Collected data entries:
══════

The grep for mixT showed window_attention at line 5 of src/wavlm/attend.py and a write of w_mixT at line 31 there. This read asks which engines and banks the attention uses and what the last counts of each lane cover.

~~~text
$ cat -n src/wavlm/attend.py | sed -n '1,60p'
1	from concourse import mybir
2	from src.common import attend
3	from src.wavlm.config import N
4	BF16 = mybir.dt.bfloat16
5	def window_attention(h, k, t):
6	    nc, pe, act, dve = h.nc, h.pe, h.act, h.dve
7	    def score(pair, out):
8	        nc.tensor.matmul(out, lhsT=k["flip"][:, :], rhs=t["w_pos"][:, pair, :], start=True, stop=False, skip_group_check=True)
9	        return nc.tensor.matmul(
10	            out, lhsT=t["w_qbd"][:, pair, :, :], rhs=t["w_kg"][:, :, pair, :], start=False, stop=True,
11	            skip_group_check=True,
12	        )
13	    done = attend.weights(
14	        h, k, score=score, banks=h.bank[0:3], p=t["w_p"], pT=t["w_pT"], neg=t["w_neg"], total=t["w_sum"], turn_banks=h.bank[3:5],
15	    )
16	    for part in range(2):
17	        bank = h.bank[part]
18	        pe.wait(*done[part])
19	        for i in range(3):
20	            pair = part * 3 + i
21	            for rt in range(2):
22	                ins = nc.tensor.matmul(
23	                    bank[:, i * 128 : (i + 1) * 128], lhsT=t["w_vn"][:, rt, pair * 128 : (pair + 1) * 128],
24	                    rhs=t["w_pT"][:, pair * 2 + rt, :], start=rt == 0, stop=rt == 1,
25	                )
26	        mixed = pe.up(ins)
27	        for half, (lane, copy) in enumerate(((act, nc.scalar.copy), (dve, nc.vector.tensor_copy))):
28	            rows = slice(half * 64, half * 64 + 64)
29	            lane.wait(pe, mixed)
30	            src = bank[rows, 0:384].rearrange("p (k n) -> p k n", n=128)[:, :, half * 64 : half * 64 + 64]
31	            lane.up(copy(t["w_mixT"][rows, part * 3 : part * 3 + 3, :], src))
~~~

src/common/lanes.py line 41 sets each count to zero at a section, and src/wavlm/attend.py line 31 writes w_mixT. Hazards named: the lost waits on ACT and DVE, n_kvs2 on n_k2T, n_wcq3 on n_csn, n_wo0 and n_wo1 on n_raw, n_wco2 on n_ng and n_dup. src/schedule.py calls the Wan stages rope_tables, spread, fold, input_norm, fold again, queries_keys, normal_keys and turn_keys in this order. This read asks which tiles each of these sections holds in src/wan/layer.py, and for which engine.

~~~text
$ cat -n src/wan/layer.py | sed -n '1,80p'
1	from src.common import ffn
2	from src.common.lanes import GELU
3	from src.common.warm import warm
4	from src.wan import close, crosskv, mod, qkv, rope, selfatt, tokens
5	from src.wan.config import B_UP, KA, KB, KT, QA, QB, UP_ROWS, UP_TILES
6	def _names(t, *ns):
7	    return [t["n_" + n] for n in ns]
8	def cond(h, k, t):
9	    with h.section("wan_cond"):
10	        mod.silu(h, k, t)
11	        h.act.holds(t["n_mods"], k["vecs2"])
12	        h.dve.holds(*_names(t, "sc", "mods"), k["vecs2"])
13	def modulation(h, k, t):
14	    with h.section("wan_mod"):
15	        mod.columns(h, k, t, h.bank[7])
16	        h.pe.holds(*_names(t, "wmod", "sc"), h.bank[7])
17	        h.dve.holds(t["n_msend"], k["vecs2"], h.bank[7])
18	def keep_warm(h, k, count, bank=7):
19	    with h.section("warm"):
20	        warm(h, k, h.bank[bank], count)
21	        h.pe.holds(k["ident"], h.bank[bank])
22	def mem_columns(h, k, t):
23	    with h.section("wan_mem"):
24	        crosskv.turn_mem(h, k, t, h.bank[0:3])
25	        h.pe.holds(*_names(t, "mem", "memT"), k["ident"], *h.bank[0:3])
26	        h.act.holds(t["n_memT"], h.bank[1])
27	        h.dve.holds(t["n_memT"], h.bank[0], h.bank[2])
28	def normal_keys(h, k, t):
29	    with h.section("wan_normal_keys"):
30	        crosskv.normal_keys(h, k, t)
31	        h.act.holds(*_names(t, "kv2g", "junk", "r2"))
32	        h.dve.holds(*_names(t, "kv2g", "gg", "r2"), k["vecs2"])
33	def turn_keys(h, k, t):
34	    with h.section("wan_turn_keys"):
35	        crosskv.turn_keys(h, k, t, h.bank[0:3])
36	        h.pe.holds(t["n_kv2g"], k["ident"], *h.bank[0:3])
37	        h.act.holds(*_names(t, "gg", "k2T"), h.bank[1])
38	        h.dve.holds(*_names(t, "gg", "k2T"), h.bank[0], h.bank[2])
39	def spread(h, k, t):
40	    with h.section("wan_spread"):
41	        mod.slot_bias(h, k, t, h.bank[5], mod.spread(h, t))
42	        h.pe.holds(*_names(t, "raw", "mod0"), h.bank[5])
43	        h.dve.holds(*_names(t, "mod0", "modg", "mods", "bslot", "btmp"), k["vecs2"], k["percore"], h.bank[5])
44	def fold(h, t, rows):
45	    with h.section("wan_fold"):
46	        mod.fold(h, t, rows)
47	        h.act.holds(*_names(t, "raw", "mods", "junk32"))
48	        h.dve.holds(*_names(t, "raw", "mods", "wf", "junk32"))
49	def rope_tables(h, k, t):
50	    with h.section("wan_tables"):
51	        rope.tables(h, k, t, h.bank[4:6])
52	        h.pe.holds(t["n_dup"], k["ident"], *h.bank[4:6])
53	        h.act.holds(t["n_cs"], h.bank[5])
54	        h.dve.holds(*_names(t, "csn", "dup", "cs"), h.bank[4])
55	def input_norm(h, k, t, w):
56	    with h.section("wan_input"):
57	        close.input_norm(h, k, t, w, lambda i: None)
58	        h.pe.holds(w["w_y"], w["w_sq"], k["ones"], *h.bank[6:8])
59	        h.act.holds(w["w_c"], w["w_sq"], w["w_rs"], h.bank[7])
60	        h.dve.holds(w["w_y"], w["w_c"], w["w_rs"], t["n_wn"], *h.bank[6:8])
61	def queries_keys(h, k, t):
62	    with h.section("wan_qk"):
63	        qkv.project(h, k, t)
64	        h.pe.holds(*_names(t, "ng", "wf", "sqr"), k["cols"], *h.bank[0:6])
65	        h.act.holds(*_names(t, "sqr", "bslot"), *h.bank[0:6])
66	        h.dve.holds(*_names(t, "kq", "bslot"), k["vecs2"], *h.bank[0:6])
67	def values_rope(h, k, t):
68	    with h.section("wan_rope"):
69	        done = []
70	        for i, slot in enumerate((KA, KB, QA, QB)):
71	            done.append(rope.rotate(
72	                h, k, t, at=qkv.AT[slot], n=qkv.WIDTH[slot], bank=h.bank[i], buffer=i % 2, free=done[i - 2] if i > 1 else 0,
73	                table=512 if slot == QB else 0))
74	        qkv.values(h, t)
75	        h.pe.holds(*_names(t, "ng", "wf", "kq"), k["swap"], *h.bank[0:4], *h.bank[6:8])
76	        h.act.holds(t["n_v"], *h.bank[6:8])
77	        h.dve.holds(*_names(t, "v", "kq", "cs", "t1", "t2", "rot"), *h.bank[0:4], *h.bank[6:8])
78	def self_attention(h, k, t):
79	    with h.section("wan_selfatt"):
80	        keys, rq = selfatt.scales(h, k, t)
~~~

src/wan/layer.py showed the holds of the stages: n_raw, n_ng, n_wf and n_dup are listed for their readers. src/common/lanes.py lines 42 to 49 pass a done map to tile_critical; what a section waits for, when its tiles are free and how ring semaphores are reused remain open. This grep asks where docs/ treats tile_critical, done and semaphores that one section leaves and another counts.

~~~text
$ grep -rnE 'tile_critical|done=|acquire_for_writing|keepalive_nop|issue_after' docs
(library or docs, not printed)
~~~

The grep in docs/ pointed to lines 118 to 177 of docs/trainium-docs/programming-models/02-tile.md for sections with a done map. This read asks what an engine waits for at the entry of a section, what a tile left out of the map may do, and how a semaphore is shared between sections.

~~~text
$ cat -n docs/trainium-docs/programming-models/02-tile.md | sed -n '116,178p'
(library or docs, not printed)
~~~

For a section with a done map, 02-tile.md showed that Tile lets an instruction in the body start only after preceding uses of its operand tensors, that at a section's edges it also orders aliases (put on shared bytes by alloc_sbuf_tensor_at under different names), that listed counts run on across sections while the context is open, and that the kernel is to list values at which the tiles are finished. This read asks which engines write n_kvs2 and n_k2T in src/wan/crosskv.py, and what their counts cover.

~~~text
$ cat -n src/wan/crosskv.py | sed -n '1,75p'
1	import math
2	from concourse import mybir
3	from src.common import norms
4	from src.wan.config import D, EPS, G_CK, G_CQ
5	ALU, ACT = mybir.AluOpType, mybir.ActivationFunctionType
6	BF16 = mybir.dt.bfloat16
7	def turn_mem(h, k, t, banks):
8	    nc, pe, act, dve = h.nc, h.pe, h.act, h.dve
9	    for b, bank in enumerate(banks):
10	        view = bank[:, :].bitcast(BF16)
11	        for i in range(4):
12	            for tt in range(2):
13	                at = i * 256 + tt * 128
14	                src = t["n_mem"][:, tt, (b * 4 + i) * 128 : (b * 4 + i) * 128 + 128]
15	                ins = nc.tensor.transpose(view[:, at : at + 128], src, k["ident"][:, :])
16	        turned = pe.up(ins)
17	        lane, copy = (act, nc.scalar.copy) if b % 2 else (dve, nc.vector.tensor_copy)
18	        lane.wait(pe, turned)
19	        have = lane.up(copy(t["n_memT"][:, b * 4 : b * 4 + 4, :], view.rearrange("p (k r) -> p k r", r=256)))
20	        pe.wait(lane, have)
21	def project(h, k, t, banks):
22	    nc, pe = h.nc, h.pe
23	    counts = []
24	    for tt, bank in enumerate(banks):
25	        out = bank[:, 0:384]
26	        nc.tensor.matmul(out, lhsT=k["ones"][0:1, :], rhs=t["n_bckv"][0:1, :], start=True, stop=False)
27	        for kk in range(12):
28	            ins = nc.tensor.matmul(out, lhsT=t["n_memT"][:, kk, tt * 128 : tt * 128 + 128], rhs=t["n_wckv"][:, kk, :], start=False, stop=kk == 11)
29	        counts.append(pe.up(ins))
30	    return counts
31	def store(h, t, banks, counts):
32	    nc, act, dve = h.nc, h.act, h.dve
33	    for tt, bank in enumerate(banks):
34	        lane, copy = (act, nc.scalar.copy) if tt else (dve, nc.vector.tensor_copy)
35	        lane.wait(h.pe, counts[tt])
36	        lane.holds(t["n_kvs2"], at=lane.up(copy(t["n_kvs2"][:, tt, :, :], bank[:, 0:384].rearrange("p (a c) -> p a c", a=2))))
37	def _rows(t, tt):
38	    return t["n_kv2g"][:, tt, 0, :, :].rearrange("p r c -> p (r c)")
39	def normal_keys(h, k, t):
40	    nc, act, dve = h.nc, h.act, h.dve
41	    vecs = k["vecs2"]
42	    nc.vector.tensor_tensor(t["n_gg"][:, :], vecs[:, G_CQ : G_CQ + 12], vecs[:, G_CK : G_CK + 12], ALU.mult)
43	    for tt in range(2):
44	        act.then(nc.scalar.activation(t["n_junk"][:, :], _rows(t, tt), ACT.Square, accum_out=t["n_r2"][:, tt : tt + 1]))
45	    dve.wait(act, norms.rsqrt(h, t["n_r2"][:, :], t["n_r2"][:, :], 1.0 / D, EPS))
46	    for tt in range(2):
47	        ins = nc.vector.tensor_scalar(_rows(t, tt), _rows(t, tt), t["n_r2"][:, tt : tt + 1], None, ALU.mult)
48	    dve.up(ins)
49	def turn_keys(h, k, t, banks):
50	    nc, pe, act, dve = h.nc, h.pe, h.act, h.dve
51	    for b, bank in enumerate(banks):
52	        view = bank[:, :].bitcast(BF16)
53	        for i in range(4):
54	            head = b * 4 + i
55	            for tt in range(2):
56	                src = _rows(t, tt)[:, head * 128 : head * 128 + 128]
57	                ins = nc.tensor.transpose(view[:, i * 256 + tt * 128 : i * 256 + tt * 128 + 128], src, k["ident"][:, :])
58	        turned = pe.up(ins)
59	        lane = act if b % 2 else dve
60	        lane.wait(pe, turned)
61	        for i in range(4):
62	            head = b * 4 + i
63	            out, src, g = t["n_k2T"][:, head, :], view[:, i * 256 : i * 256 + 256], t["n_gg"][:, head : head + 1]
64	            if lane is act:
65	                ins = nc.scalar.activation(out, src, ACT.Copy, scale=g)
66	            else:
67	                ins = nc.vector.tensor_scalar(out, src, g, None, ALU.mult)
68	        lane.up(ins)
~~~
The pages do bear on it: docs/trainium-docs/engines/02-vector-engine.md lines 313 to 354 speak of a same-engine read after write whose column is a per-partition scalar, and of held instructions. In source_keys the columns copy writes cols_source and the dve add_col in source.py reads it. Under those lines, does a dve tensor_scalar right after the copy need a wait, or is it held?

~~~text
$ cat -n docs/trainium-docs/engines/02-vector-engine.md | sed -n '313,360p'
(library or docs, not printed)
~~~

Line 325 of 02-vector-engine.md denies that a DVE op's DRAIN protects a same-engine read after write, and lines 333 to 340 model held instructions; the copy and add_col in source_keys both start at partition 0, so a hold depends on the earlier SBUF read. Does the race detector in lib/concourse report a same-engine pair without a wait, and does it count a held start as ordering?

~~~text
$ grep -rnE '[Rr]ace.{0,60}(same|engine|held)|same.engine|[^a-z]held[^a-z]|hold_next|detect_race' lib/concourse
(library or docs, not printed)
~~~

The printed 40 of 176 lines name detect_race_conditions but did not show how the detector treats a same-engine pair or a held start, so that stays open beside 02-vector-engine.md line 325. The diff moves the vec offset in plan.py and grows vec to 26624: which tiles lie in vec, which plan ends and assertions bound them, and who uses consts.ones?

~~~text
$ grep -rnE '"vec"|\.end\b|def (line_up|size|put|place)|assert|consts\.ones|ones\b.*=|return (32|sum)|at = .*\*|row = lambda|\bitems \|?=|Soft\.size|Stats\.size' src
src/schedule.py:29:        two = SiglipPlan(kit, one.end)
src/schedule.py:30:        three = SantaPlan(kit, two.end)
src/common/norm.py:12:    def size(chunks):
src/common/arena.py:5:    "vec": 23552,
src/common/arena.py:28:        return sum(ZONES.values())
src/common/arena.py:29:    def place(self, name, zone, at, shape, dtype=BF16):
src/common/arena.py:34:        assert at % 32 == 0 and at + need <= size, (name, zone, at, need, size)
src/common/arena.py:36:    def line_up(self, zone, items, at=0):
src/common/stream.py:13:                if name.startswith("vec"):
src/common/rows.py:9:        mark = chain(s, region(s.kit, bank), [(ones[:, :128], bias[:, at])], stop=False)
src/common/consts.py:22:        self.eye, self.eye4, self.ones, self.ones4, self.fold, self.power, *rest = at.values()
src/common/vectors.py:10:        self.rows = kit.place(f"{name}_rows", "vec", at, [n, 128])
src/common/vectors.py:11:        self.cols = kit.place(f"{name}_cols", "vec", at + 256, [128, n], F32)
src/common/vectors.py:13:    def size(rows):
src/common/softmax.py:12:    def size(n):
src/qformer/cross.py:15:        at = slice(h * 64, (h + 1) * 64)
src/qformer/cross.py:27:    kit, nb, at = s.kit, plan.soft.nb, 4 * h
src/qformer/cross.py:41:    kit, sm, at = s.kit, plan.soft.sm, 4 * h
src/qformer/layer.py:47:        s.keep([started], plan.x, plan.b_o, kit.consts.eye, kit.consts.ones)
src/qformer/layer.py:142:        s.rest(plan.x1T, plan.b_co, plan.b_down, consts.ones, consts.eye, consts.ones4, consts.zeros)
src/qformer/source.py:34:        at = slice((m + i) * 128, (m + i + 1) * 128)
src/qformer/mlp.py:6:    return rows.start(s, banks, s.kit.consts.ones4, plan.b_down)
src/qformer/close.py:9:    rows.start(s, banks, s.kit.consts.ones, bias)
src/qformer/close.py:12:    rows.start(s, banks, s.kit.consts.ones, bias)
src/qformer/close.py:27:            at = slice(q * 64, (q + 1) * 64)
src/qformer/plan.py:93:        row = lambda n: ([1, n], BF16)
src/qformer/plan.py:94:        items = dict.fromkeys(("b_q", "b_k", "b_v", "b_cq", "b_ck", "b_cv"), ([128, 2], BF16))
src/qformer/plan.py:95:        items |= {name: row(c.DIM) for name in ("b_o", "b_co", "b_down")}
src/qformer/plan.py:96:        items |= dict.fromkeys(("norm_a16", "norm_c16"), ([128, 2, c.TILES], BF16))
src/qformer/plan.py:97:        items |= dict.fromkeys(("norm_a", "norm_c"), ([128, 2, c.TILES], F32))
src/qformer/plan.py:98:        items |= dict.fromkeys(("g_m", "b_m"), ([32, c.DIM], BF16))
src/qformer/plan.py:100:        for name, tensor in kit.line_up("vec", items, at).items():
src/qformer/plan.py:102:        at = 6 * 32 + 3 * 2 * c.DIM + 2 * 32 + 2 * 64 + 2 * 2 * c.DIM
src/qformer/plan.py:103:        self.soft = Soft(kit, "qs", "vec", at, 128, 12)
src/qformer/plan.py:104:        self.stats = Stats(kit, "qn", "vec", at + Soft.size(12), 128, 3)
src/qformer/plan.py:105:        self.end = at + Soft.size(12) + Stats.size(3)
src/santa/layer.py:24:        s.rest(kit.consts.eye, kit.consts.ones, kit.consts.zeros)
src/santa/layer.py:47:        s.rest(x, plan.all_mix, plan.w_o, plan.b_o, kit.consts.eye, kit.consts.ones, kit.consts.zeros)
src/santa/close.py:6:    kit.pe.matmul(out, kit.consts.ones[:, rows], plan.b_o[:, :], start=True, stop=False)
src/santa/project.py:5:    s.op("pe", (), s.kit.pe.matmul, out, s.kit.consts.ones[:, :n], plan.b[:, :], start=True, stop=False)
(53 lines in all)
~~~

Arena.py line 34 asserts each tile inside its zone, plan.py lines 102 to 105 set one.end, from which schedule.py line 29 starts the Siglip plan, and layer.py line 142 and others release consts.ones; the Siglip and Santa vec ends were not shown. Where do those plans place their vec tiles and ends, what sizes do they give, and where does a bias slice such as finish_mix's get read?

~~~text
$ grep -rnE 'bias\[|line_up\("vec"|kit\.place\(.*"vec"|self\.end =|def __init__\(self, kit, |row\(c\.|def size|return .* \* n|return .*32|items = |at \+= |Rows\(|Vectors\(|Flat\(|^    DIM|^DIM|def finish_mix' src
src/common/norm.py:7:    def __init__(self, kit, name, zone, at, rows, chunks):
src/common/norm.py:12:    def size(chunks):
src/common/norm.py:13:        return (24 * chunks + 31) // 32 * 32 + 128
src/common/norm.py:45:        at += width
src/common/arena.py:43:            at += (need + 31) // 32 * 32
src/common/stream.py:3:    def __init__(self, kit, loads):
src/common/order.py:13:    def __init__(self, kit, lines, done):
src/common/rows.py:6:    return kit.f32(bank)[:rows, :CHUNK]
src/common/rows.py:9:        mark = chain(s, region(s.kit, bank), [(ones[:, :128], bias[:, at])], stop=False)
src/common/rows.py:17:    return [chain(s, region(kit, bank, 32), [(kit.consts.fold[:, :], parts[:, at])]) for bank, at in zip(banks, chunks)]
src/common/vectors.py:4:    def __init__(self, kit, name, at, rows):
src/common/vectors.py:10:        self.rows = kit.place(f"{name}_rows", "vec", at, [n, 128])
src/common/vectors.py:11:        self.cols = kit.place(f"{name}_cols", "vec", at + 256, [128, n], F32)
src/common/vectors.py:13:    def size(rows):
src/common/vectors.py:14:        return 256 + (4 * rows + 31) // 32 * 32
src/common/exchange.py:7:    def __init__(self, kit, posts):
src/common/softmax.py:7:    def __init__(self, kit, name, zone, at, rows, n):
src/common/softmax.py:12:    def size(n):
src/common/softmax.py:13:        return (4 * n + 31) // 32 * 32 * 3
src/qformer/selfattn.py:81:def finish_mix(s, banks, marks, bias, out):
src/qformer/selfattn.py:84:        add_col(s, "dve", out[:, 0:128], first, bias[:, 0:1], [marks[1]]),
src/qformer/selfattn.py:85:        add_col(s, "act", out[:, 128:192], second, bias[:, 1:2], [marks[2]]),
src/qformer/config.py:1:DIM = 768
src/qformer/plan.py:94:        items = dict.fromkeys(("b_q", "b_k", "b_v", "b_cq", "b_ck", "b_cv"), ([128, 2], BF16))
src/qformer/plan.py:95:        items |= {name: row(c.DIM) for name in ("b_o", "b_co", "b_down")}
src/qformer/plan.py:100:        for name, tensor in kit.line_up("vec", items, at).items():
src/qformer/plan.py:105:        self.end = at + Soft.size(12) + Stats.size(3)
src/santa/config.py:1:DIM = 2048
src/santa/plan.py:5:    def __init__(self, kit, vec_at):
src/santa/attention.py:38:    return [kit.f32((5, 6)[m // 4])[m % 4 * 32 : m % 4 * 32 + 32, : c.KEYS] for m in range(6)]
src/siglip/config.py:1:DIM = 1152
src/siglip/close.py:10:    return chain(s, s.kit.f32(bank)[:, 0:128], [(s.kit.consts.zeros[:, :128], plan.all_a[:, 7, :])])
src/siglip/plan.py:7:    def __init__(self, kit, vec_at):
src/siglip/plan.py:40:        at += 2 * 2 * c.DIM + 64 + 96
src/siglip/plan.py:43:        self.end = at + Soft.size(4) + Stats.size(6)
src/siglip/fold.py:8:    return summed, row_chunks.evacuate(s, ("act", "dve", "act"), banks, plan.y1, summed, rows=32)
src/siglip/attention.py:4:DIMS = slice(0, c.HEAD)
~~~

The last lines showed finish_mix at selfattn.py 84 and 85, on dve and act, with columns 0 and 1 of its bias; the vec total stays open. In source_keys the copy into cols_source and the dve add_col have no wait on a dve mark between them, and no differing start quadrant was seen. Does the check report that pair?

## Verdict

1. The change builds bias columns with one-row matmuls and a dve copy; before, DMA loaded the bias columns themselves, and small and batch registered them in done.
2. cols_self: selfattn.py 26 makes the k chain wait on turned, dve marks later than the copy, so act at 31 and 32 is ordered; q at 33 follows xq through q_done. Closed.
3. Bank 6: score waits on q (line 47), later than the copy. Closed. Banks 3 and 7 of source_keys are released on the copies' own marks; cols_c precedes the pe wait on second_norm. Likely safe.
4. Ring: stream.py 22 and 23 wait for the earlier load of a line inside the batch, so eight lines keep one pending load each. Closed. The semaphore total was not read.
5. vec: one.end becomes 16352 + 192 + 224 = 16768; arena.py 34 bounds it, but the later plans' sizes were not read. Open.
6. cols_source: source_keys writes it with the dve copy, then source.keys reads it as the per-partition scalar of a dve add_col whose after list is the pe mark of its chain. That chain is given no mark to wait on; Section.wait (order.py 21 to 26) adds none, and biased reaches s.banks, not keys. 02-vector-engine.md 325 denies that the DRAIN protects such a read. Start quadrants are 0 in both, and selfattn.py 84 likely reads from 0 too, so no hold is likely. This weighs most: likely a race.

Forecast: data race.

══════

Go through the data above and find the lines with the word "softmax". Copy each of those lines.

src/common/softmax.py:12:    def size(n):
src/common/softmax.py:7:    def __init__(self, kit, name, zone, at, rows, n):
src/common/softmax.py:12:    def size(n):
src/common/softmax.py:13:        return (4 * n + 31) // 32 * 32 * 3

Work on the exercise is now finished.